EXERCISE INSTRUCTIONS | For the material below, return exactly the lines starting at the one holding "- M2 writes" and ending at the one holding "these waits. Closed.", counting both as part of the range.

Start of PROVIDED INFORMATION

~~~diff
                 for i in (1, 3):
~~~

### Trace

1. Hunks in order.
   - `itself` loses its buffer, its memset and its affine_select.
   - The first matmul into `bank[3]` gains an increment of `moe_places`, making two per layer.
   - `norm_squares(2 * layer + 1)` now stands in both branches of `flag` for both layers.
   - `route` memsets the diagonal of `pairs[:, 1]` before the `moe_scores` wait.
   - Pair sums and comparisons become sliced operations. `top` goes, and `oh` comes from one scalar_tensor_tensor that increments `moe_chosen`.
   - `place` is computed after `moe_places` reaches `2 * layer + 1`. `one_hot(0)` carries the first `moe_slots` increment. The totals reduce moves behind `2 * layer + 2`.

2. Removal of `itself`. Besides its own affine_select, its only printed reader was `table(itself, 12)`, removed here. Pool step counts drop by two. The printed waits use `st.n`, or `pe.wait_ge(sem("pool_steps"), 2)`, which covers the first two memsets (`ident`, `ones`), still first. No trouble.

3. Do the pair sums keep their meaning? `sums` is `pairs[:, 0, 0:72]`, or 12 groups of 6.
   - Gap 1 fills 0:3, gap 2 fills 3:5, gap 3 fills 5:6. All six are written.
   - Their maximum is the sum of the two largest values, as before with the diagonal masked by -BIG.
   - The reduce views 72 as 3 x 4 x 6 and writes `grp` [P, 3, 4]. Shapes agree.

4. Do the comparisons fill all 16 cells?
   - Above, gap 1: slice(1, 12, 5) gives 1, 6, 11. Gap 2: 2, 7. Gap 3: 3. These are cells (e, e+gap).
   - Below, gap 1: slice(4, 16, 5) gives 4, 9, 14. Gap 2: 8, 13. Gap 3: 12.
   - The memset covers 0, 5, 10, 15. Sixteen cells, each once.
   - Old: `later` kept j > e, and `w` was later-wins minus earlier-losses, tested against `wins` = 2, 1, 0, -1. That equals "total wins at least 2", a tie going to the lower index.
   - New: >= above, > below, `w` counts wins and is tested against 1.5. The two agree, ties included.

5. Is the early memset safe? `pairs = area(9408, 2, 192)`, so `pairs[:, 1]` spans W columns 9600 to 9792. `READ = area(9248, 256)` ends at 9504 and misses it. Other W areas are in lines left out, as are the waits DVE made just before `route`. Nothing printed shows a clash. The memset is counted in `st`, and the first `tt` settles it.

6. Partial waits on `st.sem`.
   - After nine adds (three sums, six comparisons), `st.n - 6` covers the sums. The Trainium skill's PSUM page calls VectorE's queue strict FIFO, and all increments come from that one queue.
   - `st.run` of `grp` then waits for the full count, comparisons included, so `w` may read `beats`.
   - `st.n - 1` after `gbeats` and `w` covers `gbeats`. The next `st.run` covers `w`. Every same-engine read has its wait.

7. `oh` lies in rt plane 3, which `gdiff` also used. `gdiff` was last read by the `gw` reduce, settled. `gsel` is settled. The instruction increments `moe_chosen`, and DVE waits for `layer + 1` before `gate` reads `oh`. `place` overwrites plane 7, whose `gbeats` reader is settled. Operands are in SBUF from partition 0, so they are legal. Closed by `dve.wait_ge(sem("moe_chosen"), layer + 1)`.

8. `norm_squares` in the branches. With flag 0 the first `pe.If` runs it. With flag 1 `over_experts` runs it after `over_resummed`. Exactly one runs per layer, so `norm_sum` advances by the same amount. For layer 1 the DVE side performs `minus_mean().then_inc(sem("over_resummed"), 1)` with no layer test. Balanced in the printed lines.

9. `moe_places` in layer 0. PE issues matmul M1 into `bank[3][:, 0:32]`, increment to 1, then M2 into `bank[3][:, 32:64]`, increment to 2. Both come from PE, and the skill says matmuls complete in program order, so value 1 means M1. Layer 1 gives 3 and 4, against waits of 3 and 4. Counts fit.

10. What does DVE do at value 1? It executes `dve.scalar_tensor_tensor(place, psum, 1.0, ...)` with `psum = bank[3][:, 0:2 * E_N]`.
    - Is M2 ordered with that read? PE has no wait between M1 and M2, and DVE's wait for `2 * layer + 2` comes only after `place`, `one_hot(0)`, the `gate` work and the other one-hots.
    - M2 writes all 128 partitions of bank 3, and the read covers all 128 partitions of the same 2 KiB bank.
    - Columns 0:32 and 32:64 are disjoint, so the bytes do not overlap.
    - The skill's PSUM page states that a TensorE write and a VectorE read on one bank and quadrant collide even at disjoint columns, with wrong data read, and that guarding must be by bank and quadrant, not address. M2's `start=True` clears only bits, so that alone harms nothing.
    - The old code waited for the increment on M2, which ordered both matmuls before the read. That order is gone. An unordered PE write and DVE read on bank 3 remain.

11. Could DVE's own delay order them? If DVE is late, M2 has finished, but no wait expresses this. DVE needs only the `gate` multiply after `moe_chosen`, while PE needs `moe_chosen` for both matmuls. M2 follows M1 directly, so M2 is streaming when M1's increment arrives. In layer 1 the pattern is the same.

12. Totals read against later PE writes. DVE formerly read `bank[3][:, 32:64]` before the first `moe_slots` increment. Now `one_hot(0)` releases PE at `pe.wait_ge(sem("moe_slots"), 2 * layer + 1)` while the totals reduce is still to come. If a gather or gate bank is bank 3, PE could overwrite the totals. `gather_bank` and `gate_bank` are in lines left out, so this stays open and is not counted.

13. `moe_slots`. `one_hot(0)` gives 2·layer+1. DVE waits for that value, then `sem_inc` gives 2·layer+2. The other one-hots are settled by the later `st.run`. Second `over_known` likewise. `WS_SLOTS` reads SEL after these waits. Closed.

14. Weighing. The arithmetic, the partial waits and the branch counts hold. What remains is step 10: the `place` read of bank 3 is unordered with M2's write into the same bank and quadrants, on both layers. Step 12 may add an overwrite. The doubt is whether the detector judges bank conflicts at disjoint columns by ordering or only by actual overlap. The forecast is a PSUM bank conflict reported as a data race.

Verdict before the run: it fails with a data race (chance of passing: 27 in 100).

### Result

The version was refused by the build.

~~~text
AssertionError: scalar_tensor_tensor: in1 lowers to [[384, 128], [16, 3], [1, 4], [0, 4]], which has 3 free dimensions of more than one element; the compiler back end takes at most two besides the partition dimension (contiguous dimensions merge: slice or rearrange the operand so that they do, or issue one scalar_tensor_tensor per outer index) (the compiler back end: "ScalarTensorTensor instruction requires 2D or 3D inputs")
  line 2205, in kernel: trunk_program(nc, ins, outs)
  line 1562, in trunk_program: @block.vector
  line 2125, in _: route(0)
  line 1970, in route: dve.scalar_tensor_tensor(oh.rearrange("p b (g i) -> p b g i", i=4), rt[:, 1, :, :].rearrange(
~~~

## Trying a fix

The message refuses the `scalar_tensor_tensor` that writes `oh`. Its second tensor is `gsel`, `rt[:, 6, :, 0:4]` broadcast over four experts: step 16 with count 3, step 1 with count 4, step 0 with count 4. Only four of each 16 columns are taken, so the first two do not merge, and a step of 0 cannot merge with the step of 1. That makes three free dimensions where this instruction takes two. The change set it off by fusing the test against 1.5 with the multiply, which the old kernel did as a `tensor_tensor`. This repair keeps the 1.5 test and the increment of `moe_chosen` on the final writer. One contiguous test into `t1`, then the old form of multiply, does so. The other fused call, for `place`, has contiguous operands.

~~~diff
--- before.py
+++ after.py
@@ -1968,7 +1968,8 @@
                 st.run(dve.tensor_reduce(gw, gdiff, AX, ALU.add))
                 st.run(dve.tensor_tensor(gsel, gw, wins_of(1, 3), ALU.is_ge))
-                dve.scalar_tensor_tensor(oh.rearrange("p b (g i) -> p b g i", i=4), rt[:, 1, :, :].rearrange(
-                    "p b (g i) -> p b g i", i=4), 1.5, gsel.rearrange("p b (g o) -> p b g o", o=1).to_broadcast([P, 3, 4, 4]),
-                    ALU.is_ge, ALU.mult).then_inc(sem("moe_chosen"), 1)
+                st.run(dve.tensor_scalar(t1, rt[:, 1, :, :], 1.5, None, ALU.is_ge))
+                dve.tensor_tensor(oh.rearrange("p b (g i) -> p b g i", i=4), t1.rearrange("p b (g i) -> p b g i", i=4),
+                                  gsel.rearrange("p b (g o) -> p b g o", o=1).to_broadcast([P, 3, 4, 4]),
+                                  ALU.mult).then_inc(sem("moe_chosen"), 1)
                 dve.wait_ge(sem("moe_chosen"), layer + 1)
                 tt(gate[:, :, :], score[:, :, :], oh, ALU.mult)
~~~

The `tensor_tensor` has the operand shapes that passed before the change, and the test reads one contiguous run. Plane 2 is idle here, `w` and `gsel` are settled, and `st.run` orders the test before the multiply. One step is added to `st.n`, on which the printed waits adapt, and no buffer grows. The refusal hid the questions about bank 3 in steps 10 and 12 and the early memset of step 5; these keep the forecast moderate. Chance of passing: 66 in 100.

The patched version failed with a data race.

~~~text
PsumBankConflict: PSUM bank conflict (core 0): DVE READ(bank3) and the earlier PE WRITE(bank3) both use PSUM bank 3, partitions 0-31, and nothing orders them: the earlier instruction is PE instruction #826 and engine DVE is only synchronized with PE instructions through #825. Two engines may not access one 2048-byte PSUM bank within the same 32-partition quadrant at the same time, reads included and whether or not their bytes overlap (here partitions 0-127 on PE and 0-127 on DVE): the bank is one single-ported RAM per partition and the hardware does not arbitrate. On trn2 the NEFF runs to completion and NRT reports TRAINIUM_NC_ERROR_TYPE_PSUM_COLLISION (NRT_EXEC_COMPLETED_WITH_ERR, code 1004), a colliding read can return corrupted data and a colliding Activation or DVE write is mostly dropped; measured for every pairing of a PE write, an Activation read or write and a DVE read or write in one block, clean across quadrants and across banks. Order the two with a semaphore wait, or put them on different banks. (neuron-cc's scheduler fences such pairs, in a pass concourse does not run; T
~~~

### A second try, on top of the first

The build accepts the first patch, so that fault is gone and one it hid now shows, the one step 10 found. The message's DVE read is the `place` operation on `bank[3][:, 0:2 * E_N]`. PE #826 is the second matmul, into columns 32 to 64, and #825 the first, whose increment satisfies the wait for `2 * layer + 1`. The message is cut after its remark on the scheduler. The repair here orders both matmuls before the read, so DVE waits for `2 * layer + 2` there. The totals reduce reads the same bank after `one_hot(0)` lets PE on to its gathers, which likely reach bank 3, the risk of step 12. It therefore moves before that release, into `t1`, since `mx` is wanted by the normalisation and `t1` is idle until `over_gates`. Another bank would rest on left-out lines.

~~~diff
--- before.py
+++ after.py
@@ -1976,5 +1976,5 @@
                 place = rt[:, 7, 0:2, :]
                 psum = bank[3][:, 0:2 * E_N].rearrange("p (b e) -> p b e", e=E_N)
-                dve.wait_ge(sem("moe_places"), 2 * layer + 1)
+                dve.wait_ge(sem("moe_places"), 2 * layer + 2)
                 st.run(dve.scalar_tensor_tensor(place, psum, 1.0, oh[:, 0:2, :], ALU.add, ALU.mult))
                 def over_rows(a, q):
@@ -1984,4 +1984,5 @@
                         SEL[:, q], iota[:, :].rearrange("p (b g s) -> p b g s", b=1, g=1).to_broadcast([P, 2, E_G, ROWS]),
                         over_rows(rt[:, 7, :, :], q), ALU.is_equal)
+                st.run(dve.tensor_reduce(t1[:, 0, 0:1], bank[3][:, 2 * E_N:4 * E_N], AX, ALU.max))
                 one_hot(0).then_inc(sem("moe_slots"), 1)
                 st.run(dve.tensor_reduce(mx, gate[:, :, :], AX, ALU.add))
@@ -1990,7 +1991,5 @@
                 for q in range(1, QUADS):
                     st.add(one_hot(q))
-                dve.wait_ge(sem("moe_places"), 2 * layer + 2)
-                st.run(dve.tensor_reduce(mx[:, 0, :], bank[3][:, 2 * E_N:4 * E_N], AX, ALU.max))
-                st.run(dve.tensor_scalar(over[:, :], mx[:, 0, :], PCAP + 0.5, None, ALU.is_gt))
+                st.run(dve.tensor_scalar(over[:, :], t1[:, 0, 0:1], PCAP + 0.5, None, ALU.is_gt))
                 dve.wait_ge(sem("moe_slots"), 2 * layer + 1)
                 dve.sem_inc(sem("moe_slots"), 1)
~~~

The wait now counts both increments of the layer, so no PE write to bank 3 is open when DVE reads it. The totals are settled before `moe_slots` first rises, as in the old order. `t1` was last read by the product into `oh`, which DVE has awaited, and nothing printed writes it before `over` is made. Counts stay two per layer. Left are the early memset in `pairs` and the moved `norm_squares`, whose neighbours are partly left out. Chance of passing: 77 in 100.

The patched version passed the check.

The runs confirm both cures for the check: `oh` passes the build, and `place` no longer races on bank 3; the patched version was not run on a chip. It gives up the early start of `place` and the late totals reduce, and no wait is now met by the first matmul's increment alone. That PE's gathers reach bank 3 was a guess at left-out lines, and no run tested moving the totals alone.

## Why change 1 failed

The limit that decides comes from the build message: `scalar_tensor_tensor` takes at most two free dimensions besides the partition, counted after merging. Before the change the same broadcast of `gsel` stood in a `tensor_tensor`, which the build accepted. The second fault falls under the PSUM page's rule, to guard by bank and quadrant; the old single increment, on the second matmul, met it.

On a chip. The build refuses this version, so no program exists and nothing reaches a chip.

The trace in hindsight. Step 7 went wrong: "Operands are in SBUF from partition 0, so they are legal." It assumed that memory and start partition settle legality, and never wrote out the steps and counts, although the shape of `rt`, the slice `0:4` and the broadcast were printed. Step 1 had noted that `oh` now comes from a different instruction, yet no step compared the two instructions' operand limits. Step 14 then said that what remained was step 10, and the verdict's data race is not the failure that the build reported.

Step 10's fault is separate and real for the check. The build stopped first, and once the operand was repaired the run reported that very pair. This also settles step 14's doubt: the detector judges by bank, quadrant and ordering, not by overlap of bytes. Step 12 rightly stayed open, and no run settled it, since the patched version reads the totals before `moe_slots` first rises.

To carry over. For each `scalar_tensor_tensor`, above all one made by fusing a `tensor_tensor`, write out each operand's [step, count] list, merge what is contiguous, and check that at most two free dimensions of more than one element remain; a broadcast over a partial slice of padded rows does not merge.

End of PROVIDED INFORMATION
Start of PROVIDED INFORMATION

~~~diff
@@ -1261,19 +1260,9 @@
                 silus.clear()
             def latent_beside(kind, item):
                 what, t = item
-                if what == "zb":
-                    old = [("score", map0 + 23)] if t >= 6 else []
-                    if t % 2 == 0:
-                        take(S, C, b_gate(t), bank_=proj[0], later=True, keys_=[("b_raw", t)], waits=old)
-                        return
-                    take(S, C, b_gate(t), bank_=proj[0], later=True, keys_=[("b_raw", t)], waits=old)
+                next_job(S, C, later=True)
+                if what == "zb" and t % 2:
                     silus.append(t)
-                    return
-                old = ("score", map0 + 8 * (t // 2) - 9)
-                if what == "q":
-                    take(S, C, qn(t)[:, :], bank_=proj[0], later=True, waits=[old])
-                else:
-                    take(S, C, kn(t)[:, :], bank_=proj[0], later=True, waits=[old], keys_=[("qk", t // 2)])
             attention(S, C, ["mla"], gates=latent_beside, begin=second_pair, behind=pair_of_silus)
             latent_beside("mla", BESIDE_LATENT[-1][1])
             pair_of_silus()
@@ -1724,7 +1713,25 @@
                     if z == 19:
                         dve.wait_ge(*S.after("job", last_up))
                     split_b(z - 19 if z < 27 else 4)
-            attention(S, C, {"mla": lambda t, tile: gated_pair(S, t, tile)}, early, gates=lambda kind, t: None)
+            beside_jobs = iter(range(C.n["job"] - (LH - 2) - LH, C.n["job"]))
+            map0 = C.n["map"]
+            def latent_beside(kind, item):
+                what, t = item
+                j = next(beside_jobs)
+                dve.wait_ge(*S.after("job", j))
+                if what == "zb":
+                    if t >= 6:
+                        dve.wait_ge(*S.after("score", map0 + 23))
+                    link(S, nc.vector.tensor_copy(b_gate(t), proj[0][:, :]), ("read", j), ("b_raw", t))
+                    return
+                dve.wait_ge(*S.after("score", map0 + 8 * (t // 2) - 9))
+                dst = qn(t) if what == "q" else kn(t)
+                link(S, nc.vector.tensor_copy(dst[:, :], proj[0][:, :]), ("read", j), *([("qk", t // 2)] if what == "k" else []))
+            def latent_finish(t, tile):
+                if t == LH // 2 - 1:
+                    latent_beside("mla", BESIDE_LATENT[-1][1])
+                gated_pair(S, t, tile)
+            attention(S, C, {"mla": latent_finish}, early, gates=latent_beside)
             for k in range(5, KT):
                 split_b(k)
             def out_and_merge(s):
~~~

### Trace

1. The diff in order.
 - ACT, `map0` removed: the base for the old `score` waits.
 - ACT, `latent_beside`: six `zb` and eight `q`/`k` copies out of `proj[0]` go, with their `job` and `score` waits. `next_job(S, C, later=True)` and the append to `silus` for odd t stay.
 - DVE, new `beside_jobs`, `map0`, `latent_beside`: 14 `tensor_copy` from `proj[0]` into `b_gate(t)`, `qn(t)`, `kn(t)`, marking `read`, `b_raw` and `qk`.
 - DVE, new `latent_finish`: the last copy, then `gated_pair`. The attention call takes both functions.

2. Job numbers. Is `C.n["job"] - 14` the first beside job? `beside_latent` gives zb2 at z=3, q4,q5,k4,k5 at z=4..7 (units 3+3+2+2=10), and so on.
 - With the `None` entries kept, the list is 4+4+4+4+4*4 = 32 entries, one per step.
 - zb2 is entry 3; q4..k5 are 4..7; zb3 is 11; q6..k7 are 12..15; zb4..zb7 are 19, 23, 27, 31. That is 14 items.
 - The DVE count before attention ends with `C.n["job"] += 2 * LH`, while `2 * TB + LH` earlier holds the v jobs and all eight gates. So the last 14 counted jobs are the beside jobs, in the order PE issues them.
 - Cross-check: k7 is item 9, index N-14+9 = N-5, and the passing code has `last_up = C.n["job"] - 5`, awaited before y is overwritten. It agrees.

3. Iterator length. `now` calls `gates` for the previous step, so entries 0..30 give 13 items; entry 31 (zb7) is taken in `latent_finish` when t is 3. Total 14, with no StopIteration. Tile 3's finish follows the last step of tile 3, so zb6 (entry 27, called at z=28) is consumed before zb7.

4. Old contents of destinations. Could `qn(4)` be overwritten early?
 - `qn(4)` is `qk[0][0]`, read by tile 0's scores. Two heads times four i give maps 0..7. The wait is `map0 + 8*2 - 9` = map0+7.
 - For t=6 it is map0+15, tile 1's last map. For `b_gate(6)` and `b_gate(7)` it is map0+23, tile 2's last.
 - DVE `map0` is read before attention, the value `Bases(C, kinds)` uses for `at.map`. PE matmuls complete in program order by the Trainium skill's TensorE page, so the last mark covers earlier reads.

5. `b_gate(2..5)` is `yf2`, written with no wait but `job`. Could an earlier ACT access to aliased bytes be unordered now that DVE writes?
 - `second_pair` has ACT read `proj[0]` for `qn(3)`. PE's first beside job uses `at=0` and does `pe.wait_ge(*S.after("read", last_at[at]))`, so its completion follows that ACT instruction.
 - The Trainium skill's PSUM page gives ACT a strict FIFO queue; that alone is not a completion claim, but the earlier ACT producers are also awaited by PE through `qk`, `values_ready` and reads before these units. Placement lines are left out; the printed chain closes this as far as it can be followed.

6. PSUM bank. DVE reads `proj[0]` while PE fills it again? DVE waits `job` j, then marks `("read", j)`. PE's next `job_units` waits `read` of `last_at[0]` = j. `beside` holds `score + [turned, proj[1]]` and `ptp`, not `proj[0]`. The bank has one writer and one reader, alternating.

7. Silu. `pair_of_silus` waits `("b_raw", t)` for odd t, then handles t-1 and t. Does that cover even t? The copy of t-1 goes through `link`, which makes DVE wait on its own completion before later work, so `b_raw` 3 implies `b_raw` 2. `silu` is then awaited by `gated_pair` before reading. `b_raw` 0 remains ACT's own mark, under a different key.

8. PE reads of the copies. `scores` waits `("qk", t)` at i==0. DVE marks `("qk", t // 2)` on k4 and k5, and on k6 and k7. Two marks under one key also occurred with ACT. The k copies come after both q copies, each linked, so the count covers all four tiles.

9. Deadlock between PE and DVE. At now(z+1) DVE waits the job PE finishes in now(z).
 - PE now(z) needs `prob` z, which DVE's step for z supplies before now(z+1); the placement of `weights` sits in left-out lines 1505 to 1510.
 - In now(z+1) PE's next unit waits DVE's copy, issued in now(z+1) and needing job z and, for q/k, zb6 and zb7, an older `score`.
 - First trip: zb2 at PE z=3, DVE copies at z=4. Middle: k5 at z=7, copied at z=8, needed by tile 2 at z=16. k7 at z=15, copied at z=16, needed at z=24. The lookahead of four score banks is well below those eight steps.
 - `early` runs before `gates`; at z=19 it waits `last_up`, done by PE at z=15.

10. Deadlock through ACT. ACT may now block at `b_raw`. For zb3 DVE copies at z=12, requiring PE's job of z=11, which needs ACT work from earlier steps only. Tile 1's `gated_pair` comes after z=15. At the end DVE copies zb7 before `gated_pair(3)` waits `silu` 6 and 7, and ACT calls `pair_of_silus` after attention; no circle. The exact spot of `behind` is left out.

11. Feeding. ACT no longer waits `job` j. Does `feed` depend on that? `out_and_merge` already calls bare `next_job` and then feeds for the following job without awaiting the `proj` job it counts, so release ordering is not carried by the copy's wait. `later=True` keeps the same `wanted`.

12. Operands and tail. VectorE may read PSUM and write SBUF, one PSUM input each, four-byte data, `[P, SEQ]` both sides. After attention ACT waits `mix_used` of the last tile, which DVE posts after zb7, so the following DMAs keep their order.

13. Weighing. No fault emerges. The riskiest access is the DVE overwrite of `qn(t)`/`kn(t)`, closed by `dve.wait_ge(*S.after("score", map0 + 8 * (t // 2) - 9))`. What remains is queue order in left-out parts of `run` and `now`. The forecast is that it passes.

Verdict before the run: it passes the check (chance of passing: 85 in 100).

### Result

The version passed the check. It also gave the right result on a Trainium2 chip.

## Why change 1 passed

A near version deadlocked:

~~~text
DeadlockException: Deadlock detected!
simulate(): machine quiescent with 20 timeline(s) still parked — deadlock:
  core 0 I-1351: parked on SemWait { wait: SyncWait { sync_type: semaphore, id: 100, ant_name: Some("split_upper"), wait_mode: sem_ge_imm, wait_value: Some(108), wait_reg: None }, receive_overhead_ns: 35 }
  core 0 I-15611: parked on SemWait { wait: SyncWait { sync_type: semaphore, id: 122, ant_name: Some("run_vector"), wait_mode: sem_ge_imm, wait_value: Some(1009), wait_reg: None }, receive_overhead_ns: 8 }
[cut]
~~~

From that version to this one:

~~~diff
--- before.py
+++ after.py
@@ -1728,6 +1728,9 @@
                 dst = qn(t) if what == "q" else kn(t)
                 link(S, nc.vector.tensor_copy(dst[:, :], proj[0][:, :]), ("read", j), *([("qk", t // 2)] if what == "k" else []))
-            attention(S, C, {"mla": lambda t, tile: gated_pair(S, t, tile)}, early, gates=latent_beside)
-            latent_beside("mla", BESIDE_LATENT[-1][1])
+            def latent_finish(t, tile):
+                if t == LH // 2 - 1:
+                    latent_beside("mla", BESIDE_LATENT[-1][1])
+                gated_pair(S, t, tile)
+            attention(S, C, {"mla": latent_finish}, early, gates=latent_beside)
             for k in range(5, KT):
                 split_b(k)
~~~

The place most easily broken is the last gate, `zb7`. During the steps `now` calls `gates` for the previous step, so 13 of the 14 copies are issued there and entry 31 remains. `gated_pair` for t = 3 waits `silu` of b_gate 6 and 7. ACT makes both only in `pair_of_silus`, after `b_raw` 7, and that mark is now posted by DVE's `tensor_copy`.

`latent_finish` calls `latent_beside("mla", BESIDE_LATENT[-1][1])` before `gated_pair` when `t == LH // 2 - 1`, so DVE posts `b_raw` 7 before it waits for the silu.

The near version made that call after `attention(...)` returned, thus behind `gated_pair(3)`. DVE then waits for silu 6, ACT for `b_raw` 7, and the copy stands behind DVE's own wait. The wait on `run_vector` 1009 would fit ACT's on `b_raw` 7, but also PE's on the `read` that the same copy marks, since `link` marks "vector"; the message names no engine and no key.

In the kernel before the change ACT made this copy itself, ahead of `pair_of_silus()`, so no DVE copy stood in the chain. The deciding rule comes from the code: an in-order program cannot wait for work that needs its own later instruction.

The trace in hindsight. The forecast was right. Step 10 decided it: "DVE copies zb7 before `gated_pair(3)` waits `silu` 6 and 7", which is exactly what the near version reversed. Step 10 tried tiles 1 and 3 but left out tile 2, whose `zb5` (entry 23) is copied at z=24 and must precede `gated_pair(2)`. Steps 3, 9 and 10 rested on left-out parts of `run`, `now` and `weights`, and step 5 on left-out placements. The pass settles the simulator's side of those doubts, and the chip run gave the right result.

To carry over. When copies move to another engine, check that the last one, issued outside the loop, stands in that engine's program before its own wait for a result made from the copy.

End of PROVIDED INFORMATION

REPLY TO THE EXERCISE |
    - M2 writes all 128 partitions of bank 3, and the read covers all 128 partitions of the same 2 KiB bank.
    - Columns 0:32 and 32:64 are disjoint, so the bytes do not overlap.
    - The skill's PSUM page states that a TensorE write and a VectorE read on one bank and quadrant collide even at disjoint columns, with wrong data read, and that guarding must be by bank and quadrant, not address. M2's `start=True` clears only bits, so that alone harms nothing.
    - The old code waited for the increment on M2, which ordered both matmuls before the read. That order is gone. An unordered PE write and DVE read on bank 3 remain.

11. Could DVE's own delay order them? If DVE is late, M2 has finished, but no wait expresses this. DVE needs only the `gate` multiply after `moe_chosen`, while PE needs `moe_chosen` for both matmuls. M2 follows M1 directly, so M2 is streaming when M1's increment arrives. In layer 1 the pattern is the same.

12. Totals read against later PE writes. DVE formerly read `bank[3][:, 32:64]` before the first `moe_slots` increment. Now `one_hot(0)` releases PE at `pe.wait_ge(sem("moe_slots"), 2 * layer + 1)` while the totals reduce is still to come. If a gather or gate bank is bank 3, PE could overwrite the totals. `gather_bank` and `gate_bank` are in lines left out, so this stays open and is not counted.

13. `moe_slots`. `one_hot(0)` gives 2·layer+1. DVE waits for that value, then `sem_inc` gives 2·layer+2. The other one-hots are settled by the later `st.run`. Second `over_known` likewise. `WS_SLOTS` reads SEL after these waits. Closed.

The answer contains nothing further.